◆ **THE TASK**:
Output the data word for word. Begin at its first line and end at the line with "A. it passes".

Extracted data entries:
################
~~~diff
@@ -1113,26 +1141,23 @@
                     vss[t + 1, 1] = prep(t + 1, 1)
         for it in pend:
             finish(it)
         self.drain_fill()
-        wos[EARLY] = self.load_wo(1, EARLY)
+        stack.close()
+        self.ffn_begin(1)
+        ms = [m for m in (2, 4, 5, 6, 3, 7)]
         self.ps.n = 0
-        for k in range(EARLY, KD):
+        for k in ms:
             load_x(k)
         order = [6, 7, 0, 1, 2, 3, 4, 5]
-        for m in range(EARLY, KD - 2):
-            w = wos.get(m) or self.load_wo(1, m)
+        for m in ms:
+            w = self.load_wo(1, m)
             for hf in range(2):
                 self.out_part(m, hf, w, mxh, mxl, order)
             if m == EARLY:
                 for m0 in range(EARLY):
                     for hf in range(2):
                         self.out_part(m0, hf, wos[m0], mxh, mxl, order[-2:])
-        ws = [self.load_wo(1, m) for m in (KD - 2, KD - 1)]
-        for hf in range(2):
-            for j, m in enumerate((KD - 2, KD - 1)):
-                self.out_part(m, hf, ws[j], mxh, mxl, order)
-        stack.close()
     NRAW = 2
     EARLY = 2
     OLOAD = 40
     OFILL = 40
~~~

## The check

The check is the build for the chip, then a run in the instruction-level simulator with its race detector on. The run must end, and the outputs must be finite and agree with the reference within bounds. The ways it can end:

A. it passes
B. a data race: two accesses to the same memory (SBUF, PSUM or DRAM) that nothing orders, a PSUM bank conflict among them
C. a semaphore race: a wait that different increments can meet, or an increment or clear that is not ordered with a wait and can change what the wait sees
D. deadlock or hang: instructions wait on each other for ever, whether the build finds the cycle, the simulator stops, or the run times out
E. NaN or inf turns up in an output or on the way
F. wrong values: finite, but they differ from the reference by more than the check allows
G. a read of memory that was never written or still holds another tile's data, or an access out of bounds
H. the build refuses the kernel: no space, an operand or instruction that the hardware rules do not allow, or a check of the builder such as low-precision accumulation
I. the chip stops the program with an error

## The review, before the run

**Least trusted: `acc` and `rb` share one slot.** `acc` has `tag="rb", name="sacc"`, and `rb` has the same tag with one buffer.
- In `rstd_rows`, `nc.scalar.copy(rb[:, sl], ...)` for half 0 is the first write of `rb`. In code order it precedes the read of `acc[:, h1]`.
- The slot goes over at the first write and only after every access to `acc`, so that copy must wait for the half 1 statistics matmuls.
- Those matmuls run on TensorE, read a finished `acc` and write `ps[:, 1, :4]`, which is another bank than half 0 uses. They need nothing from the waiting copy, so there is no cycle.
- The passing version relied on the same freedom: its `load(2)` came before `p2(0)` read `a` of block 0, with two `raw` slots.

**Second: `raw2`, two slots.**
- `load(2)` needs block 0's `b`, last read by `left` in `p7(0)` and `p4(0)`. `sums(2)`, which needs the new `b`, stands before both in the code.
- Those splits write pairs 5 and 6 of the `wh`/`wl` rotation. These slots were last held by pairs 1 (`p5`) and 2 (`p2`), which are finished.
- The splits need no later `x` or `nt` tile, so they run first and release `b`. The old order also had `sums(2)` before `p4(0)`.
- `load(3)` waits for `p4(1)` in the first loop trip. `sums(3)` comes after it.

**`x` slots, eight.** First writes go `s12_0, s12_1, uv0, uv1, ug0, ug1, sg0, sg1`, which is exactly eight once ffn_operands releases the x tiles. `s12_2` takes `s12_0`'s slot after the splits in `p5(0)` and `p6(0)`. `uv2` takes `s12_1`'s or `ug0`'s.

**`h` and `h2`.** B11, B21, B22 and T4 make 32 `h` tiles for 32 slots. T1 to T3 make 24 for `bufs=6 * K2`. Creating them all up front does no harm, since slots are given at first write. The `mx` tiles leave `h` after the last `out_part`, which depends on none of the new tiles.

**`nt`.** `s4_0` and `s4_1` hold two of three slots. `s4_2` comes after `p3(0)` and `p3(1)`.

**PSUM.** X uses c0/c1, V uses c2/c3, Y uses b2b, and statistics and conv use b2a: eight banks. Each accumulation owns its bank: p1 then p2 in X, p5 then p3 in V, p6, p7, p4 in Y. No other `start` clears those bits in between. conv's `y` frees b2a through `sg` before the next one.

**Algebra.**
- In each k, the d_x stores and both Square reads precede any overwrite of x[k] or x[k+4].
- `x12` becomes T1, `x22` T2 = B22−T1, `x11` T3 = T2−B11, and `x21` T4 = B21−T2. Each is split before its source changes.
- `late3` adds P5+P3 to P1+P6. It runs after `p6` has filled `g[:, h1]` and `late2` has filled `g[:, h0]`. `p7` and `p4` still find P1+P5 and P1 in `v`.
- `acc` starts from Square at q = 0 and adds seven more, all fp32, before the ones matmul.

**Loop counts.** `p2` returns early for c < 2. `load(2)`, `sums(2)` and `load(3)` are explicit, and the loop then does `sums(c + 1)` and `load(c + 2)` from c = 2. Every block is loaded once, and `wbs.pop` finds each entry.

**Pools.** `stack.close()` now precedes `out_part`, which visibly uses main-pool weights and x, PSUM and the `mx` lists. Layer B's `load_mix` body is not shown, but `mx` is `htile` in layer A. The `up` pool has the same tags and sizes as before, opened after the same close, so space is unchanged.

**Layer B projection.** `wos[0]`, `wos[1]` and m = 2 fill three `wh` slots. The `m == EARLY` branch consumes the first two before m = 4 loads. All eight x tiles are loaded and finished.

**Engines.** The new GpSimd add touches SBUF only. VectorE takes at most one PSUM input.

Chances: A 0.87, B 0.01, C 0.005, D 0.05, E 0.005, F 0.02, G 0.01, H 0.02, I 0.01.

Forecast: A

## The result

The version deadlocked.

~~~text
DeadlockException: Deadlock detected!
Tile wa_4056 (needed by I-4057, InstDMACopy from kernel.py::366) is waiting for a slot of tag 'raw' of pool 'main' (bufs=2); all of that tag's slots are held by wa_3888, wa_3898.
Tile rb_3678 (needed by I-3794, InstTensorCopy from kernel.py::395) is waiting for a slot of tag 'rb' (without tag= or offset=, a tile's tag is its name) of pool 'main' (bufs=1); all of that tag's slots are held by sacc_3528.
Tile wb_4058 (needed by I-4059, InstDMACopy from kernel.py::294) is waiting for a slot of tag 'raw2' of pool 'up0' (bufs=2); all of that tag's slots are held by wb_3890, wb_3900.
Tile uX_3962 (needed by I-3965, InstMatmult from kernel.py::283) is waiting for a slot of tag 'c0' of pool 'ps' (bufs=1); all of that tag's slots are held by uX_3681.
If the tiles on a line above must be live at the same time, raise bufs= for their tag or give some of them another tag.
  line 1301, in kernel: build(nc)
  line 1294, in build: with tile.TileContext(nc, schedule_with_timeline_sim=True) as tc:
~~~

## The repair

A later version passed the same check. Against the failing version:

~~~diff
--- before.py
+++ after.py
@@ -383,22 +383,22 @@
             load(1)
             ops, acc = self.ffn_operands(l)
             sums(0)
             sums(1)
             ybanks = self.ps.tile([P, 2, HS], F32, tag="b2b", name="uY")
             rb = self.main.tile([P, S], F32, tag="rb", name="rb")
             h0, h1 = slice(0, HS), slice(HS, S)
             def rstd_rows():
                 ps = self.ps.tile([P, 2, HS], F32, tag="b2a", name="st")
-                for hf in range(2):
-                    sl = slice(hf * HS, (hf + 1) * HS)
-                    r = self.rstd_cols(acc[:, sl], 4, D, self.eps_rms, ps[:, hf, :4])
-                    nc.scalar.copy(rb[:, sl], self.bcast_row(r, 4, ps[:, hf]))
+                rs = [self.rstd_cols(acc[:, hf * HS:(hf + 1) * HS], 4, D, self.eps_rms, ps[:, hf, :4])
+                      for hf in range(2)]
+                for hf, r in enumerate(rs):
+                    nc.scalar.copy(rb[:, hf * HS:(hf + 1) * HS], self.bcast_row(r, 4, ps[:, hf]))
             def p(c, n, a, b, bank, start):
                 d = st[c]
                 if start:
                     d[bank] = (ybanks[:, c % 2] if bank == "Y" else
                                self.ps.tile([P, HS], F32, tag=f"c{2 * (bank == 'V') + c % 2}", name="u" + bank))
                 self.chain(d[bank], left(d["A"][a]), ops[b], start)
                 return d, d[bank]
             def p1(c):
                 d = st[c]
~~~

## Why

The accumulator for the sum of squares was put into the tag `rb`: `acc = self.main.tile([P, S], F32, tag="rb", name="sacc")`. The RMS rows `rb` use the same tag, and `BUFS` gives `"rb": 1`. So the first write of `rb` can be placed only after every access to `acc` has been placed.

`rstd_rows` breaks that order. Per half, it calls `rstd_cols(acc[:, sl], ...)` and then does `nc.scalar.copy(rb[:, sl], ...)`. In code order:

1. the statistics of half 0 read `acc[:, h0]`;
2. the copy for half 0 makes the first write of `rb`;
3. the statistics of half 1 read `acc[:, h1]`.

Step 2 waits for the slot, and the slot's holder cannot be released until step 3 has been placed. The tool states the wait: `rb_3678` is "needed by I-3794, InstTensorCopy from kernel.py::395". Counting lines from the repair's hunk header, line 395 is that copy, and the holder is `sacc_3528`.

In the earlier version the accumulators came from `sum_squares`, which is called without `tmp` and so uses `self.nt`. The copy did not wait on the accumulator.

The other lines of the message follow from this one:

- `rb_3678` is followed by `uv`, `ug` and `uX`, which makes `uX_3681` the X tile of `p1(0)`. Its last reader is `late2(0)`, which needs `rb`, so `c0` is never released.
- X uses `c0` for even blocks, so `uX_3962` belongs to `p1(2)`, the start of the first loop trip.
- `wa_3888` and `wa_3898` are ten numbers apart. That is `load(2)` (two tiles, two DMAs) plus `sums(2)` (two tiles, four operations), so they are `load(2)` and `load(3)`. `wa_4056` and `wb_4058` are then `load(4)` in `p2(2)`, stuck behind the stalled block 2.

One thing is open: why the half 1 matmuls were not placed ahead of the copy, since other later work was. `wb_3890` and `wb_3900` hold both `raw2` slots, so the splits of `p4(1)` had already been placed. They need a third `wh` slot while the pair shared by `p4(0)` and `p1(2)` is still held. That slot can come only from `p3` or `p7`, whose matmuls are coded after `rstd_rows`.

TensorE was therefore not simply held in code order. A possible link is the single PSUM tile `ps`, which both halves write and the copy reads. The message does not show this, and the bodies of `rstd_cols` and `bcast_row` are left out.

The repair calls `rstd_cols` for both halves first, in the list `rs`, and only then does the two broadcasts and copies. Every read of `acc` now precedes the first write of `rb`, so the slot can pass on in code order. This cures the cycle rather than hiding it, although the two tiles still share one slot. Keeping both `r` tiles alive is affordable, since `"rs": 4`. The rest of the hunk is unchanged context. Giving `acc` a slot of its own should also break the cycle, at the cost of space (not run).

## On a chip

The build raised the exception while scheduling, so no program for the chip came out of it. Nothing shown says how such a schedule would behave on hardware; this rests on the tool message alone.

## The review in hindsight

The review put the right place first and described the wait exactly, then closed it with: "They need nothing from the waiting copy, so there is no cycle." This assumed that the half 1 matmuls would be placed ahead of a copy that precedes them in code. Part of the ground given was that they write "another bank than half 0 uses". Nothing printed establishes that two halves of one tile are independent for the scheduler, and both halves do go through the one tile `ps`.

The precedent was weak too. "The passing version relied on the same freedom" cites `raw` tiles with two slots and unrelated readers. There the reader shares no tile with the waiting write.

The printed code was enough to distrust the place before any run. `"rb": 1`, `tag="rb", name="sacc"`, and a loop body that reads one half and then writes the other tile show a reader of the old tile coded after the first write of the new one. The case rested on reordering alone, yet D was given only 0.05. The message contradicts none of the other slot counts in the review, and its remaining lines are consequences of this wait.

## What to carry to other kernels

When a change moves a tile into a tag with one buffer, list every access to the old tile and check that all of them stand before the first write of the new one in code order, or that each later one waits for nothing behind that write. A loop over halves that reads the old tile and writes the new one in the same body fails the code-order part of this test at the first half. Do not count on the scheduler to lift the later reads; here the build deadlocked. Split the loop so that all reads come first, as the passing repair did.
################
◆ **WRITTEN SOLUTION**:
~~~diff
@@ -1113,26 +1141,23 @@
                     vss[t + 1, 1] = prep(t + 1, 1)
         for it in pend:
             finish(it)
         self.drain_fill()
-        wos[EARLY] = self.load_wo(1, EARLY)
+        stack.close()
+        self.ffn_begin(1)
+        ms = [m for m in (2, 4, 5, 6, 3, 7)]
         self.ps.n = 0
-        for k in range(EARLY, KD):
+        for k in ms:
             load_x(k)
         order = [6, 7, 0, 1, 2, 3, 4, 5]
-        for m in range(EARLY, KD - 2):
-            w = wos.get(m) or self.load_wo(1, m)
+        for m in ms:
+            w = self.load_wo(1, m)
             for hf in range(2):
                 self.out_part(m, hf, w, mxh, mxl, order)
             if m == EARLY:
                 for m0 in range(EARLY):
                     for hf in range(2):
                         self.out_part(m0, hf, wos[m0], mxh, mxl, order[-2:])
-        ws = [self.load_wo(1, m) for m in (KD - 2, KD - 1)]
-        for hf in range(2):
-            for j, m in enumerate((KD - 2, KD - 1)):
-                self.out_part(m, hf, ws[j], mxh, mxl, order)
-        stack.close()
     NRAW = 2
     EARLY = 2
     OLOAD = 40
     OFILL = 40
~~~

## The check

The check is the build for the chip, then a run in the instruction-level simulator with its race detector on. The run must end, and the outputs must be finite and agree with the reference within bounds. The ways it can end:

A. it passes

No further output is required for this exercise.